### Input for this task ###

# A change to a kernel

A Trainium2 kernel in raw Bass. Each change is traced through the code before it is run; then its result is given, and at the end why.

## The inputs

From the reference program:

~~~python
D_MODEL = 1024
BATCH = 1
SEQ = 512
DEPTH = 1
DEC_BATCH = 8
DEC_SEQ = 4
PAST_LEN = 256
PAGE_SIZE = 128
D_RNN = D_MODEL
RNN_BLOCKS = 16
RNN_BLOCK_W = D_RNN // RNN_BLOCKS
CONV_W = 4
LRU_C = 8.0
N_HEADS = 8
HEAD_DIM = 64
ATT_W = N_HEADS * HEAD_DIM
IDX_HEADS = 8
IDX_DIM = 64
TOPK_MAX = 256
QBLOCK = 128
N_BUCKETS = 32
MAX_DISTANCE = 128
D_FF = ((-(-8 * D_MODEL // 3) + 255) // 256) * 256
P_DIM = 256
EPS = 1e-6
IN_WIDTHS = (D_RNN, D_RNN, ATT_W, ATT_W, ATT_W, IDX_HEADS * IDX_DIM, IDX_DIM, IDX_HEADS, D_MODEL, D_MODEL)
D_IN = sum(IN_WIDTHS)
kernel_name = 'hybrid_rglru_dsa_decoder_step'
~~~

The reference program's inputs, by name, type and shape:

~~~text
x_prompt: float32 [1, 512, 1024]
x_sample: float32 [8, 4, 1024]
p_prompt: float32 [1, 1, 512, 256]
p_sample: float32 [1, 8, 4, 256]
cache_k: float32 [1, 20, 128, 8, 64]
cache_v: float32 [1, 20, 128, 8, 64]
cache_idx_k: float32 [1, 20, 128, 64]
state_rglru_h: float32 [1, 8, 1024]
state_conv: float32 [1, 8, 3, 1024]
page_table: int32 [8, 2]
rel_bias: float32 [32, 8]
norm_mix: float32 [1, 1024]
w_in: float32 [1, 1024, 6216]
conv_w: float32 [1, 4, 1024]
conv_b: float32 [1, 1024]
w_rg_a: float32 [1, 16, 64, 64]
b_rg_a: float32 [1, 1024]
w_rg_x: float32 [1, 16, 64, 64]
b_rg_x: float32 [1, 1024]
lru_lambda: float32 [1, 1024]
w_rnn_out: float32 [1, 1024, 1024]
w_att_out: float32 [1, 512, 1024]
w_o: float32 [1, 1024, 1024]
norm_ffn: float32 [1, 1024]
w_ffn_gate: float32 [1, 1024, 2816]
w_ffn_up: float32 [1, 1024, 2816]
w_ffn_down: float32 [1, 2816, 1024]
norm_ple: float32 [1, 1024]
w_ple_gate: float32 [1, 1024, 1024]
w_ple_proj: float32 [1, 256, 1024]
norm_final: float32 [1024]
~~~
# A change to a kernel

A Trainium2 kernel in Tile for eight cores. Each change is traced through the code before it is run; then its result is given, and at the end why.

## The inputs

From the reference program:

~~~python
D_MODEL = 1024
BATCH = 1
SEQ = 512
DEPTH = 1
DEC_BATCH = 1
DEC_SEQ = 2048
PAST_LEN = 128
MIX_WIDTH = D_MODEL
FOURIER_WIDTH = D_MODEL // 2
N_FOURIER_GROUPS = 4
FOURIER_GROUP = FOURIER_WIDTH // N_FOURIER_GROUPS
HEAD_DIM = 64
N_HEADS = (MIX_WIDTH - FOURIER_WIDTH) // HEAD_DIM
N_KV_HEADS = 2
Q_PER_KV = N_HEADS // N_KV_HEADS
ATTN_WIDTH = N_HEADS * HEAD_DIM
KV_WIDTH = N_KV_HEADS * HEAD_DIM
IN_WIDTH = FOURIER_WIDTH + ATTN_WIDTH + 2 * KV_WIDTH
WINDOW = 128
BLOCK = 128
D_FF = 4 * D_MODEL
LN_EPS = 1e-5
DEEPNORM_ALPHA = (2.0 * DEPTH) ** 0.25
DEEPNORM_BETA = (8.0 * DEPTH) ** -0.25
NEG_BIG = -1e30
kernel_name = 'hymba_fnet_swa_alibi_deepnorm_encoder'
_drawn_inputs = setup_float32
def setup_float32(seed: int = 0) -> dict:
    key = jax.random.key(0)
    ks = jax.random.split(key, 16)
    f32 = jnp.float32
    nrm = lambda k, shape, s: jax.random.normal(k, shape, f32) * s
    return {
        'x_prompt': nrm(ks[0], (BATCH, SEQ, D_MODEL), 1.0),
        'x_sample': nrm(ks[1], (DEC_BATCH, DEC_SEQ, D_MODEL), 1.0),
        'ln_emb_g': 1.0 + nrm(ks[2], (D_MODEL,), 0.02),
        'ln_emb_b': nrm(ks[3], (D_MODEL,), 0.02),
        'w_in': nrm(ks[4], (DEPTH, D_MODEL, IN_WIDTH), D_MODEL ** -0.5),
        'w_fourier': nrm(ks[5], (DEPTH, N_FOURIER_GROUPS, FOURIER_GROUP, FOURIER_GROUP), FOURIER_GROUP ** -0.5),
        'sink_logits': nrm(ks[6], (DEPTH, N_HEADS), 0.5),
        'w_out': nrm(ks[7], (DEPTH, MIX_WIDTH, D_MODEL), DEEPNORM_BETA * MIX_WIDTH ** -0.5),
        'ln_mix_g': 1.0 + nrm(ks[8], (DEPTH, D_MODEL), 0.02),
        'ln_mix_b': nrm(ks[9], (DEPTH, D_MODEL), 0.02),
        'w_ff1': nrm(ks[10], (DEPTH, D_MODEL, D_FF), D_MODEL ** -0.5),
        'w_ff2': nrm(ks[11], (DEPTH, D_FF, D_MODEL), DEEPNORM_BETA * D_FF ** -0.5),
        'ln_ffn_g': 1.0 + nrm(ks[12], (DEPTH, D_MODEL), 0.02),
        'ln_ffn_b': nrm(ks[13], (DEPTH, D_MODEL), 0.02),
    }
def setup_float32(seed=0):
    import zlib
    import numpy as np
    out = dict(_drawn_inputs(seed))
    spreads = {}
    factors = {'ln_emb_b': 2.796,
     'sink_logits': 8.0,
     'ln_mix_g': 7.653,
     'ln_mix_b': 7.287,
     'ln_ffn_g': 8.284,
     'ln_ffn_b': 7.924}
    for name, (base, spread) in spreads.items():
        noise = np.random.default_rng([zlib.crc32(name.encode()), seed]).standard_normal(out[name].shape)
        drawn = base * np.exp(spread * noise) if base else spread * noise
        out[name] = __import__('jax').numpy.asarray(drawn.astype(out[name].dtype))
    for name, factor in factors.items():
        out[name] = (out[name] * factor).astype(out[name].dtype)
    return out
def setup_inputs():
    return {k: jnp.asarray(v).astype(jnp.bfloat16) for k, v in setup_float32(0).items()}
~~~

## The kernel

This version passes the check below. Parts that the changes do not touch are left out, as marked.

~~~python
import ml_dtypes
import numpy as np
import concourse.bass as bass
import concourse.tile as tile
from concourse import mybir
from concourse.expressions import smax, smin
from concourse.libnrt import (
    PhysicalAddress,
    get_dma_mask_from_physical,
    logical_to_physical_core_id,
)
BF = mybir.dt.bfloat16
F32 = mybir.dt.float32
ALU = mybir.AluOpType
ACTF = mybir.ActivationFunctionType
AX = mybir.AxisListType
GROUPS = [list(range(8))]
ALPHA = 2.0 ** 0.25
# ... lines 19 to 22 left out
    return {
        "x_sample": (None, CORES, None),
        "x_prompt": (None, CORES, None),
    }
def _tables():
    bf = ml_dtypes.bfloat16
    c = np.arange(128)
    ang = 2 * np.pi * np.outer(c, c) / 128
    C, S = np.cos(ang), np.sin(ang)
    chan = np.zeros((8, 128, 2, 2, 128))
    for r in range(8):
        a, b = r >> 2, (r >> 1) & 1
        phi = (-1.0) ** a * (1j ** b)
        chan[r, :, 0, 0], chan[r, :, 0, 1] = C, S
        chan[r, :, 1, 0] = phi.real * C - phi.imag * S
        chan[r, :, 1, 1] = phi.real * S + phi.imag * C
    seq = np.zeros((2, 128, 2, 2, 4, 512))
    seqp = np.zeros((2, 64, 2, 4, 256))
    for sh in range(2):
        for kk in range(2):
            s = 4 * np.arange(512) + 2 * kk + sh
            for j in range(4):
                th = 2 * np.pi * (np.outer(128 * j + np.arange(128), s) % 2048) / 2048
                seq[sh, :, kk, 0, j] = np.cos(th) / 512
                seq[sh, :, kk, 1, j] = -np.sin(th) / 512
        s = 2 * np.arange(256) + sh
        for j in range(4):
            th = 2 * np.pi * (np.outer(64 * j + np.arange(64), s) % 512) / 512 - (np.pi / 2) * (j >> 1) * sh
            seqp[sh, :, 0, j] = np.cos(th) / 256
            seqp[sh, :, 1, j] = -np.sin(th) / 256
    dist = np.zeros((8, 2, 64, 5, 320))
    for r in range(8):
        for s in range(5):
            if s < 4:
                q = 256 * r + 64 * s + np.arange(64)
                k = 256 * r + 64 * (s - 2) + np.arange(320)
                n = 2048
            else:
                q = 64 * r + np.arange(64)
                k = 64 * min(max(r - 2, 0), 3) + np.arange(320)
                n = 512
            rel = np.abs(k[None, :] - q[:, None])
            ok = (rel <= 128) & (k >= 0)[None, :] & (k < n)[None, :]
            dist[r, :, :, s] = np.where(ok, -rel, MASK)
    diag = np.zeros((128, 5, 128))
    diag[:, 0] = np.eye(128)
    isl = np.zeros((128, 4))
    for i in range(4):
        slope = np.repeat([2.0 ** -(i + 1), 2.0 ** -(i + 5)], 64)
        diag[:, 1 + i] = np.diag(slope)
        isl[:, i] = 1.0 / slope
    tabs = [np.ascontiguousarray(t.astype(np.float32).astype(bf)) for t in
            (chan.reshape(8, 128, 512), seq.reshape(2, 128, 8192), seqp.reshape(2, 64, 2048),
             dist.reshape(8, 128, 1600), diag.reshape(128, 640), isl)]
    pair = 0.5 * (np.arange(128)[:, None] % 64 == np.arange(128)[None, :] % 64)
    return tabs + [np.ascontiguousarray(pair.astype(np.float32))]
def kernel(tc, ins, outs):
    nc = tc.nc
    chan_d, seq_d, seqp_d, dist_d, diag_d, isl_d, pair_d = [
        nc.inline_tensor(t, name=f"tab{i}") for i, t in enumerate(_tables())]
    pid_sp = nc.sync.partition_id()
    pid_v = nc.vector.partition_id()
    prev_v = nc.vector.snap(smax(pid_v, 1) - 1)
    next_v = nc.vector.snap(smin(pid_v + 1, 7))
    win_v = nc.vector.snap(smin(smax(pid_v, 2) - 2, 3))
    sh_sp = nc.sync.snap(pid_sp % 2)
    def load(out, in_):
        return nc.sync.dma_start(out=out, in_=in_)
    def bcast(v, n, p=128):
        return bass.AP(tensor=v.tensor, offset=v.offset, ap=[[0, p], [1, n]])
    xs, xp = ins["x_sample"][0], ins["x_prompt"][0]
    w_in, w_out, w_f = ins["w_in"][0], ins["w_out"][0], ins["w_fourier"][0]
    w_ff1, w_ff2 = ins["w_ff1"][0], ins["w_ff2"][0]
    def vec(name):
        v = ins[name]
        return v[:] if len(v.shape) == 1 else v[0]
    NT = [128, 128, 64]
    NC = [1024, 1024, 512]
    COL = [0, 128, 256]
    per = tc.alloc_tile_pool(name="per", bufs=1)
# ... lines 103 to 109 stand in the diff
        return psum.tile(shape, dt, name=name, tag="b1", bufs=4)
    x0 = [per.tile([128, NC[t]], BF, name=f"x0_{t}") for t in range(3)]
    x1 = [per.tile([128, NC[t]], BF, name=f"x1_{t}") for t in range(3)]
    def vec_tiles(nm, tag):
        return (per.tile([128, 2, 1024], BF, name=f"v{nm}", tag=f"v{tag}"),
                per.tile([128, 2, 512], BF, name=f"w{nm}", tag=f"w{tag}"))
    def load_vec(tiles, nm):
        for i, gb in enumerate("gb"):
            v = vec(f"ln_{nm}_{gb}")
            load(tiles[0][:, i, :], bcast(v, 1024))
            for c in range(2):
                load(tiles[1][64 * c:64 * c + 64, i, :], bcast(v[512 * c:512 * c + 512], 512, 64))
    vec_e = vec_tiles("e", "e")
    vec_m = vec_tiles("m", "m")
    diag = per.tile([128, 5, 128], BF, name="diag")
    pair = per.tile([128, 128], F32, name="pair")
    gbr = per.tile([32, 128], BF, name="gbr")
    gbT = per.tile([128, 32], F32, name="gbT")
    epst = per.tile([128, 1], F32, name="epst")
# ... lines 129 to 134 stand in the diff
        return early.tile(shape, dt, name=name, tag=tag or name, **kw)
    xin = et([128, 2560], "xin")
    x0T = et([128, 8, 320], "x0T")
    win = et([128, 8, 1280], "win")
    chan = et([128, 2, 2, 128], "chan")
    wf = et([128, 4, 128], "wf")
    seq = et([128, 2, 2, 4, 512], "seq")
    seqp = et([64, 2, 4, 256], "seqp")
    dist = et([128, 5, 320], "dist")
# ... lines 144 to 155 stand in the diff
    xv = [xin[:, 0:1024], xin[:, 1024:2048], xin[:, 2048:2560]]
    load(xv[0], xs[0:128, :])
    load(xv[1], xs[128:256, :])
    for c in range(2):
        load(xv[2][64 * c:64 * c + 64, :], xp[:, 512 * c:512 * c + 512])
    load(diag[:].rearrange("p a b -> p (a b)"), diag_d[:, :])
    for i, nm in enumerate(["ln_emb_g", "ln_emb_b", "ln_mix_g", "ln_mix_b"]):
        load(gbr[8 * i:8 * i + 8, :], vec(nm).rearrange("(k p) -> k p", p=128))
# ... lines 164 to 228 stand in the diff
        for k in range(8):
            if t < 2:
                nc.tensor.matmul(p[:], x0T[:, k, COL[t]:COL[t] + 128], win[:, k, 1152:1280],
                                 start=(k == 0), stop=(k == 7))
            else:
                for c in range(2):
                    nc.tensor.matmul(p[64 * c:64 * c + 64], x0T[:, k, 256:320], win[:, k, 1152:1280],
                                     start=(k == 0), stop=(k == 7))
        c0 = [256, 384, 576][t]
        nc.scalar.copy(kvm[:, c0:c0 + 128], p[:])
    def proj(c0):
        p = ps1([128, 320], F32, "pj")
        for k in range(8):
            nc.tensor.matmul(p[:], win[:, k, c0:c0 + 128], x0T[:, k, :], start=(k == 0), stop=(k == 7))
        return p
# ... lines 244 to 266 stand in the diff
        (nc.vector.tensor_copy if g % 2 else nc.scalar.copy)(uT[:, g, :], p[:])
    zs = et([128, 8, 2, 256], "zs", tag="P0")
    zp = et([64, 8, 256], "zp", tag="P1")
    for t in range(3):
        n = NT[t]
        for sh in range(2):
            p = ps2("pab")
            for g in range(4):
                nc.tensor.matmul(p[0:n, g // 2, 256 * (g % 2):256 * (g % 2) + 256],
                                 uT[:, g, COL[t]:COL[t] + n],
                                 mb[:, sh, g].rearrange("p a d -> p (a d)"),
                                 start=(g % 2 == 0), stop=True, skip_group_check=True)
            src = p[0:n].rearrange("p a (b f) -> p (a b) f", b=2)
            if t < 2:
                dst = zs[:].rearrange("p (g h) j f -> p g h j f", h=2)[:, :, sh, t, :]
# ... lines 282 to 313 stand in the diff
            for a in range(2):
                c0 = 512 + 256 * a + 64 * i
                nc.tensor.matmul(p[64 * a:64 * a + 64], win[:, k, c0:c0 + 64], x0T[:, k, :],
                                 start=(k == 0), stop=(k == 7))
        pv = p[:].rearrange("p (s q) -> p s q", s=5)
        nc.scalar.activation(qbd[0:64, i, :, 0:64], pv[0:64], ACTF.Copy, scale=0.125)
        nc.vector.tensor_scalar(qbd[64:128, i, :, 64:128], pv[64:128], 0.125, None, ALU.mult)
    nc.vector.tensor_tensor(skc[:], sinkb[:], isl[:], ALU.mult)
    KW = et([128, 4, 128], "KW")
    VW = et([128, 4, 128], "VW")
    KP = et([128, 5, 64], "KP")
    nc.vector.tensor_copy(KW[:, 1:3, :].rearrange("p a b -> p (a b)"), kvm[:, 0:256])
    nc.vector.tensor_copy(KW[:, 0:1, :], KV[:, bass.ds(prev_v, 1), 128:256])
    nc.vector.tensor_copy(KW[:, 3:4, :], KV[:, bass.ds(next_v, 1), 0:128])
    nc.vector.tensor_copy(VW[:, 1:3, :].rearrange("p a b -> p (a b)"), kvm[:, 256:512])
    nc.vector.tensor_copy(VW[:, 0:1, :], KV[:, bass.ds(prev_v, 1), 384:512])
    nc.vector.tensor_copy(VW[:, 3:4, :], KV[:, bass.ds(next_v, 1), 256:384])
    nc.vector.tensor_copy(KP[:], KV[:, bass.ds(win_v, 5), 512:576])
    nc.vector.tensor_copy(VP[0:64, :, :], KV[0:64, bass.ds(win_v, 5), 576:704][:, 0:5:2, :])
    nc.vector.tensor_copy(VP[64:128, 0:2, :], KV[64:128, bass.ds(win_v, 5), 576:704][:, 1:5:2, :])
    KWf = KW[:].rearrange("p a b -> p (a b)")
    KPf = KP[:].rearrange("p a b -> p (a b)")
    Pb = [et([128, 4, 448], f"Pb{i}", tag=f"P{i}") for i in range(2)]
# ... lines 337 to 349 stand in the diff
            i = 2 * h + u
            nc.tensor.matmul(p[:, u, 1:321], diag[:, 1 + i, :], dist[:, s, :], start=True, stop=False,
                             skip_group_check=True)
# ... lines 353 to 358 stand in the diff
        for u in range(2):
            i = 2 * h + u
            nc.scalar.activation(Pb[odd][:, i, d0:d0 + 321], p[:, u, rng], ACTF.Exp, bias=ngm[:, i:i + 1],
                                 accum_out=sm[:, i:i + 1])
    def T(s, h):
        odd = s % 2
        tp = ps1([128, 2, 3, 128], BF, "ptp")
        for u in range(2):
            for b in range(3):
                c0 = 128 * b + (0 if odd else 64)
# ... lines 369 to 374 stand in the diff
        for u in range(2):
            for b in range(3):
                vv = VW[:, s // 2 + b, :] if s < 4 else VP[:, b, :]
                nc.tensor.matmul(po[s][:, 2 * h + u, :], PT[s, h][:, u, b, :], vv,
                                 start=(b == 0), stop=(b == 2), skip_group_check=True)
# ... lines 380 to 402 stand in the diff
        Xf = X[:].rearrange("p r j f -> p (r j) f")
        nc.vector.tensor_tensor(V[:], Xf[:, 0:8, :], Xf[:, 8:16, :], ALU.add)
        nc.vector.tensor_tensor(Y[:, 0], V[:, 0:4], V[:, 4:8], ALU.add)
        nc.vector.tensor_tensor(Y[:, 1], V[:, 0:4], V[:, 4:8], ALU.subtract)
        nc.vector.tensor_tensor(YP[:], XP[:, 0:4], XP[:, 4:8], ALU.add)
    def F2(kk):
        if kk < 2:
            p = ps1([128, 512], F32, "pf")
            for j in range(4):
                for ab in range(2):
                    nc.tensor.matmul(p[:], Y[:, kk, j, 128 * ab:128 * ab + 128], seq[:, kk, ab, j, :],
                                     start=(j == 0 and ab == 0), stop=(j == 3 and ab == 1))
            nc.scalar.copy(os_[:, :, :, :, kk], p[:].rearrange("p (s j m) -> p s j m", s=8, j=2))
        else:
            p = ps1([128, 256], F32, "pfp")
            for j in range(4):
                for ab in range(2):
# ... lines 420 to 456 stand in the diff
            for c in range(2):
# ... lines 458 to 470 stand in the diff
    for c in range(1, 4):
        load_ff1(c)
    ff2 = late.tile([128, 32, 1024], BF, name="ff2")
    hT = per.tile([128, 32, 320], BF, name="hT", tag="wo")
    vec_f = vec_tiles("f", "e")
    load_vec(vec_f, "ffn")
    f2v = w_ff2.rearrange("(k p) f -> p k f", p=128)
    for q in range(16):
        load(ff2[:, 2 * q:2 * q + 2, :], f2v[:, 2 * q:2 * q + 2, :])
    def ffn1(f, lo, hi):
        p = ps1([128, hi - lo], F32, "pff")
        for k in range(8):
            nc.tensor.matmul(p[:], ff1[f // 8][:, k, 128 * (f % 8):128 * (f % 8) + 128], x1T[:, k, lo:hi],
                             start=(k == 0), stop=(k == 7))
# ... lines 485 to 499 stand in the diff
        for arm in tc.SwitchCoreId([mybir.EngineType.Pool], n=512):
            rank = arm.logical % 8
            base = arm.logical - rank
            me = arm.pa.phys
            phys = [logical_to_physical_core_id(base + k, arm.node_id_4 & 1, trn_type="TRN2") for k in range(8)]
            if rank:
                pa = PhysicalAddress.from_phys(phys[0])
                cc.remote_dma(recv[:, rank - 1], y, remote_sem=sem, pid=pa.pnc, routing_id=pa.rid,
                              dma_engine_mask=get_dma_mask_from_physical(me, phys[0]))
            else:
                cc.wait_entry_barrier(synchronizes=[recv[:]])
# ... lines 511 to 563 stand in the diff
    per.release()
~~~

###

What is being asked: List every line above that contains the word "result".

Answer for the task:
A Trainium2 kernel in raw Bass. Each change is traced through the code before it is run; then its result is given, and at the end why.
A Trainium2 kernel in Tile for eight cores. Each change is traced through the code before it is run; then its result is given, and at the end why.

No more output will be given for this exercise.